Across all the records below, how many lines contain "role"? Respond with only the number.

[Opening Information shown section]

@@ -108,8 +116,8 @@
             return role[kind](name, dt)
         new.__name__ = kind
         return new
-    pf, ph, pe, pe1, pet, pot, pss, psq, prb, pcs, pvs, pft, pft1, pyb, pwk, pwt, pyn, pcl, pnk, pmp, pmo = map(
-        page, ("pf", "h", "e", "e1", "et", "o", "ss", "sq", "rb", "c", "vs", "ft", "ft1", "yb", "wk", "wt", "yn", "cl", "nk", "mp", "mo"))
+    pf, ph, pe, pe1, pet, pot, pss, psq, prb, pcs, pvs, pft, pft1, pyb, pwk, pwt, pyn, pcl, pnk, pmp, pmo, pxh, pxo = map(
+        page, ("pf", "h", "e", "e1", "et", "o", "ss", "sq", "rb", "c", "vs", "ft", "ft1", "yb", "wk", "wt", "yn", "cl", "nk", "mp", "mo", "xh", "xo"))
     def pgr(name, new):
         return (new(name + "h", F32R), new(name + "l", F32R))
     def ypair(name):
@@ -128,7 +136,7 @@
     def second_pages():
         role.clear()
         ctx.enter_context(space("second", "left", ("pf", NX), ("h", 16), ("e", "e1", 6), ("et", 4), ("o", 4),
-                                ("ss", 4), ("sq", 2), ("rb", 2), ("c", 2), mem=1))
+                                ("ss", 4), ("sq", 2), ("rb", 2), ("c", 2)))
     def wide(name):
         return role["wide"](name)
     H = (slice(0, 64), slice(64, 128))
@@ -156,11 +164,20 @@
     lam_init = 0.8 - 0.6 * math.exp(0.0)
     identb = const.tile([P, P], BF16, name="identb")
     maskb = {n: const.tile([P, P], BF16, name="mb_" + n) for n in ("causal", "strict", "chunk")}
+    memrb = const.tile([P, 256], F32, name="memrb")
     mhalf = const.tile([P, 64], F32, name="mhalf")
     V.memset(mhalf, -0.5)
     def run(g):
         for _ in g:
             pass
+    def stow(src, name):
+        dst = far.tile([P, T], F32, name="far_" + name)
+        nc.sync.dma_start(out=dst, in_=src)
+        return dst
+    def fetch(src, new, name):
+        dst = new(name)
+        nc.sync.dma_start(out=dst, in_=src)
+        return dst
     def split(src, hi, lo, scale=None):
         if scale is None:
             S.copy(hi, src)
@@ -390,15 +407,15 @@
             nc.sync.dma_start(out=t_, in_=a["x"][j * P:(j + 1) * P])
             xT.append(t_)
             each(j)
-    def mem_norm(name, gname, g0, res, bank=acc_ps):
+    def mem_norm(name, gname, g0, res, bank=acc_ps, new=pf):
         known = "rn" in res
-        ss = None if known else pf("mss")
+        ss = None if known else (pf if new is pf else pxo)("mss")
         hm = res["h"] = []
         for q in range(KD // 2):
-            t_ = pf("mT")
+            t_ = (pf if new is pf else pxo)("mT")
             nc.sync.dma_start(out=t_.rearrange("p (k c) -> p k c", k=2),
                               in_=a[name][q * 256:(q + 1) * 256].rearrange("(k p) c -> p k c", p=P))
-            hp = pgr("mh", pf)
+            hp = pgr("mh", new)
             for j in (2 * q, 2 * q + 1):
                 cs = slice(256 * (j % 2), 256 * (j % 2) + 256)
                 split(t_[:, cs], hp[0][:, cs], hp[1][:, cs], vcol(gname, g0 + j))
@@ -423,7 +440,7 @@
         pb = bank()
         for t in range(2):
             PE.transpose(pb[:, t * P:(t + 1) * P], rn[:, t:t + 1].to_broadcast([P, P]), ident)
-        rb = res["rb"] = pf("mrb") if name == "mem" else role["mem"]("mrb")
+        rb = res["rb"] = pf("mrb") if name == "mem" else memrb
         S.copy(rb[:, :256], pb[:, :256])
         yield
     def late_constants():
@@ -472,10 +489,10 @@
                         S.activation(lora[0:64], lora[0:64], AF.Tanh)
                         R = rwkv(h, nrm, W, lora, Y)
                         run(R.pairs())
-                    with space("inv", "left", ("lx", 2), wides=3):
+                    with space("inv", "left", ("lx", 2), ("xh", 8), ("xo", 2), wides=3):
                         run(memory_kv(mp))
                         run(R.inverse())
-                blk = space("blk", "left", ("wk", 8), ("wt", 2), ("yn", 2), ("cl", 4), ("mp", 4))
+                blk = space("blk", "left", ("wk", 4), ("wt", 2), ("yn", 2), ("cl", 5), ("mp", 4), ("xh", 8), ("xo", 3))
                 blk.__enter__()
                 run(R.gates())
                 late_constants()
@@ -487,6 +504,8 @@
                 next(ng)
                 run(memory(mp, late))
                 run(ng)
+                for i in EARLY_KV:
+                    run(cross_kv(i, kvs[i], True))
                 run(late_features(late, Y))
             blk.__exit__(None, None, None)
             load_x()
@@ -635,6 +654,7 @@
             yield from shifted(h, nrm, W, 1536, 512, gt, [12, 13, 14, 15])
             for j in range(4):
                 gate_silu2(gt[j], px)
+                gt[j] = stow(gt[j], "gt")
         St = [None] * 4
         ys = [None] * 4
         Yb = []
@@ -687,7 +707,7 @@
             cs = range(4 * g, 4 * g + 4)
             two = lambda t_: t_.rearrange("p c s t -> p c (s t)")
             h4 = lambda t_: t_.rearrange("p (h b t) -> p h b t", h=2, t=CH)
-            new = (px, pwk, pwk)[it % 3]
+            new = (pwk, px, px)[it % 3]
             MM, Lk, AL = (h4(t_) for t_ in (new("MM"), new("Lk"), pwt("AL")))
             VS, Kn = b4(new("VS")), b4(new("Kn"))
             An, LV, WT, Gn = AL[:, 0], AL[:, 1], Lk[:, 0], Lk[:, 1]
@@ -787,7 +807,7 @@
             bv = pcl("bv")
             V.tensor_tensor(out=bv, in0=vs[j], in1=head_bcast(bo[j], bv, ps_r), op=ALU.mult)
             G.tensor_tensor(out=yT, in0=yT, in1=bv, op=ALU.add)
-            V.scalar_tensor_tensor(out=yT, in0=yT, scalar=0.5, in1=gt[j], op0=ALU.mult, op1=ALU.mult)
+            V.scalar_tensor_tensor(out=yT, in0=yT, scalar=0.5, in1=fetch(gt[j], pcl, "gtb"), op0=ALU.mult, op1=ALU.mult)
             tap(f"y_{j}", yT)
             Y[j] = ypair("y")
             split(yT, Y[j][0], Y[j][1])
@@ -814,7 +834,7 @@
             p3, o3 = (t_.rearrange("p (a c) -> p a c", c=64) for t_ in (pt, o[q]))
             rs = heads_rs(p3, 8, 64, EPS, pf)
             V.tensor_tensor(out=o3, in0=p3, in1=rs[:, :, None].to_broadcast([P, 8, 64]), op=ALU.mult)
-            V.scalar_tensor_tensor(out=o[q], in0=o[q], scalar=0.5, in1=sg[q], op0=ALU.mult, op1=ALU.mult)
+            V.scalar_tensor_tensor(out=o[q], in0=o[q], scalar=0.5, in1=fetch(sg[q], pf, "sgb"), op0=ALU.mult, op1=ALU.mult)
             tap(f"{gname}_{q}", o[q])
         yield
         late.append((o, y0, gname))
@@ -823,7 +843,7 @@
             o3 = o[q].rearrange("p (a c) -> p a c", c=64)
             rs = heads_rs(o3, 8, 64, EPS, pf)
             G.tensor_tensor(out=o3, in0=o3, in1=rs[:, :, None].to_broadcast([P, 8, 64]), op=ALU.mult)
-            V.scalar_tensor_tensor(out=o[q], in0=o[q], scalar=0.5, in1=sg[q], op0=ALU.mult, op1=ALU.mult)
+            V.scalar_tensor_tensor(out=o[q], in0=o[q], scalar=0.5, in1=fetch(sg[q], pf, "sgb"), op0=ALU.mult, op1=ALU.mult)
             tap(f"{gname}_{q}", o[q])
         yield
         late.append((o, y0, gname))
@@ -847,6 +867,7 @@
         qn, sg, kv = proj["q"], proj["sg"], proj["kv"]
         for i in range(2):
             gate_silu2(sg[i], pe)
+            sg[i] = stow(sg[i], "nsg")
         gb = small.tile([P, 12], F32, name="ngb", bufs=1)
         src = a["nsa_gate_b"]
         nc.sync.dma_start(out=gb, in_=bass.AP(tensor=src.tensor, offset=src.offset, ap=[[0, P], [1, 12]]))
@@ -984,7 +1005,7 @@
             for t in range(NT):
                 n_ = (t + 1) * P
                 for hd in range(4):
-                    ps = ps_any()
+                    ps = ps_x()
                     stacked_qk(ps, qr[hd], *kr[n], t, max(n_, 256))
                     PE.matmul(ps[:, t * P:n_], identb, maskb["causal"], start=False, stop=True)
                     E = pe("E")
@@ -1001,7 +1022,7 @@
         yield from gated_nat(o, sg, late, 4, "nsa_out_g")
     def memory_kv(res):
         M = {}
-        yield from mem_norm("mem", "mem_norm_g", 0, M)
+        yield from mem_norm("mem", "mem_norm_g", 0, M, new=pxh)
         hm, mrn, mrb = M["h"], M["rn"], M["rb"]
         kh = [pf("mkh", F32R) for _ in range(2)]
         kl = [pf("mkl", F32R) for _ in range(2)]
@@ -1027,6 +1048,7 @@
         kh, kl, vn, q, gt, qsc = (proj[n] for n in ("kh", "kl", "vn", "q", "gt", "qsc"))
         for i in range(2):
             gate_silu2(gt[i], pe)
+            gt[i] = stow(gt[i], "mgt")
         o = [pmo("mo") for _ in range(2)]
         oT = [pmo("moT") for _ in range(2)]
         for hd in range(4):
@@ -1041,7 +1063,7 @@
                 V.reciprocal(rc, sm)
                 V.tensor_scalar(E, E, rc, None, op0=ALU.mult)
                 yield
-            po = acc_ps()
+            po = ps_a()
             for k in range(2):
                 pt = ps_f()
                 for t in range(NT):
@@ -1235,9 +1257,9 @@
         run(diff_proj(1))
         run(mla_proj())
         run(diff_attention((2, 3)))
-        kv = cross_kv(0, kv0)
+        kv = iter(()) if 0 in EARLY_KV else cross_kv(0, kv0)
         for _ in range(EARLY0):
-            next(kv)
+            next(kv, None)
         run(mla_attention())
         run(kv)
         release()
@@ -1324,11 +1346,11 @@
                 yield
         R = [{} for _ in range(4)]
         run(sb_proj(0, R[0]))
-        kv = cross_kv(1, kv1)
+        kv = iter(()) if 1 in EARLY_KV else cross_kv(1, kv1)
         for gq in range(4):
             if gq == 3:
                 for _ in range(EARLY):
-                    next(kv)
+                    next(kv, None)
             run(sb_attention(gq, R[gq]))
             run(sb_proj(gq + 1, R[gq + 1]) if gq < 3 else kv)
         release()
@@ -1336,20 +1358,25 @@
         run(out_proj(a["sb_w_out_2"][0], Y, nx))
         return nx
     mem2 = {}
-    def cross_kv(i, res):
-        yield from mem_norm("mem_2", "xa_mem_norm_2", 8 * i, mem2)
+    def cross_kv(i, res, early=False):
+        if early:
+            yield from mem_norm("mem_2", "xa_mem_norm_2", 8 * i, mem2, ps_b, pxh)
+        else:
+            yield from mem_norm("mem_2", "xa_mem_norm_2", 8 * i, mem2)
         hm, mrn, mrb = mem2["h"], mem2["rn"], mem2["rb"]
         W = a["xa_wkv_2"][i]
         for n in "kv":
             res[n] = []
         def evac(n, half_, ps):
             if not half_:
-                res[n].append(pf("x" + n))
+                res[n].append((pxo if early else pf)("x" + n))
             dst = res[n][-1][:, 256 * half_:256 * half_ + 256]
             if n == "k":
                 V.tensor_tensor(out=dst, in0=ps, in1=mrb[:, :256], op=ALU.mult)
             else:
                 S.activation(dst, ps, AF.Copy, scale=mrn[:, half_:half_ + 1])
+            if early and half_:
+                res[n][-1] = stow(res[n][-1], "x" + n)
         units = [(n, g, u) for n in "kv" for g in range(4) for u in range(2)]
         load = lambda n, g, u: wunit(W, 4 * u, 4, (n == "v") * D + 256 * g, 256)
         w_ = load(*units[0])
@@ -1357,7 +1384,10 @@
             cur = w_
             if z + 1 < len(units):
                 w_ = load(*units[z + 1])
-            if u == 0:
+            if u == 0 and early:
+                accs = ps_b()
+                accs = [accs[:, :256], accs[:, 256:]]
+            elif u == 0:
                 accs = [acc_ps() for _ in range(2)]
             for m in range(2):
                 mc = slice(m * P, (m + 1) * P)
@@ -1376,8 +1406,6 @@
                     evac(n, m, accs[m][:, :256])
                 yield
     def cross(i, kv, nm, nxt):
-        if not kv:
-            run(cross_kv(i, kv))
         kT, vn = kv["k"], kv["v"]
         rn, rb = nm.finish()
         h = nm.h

[Closing Information shown section]

§ **Answer area**
4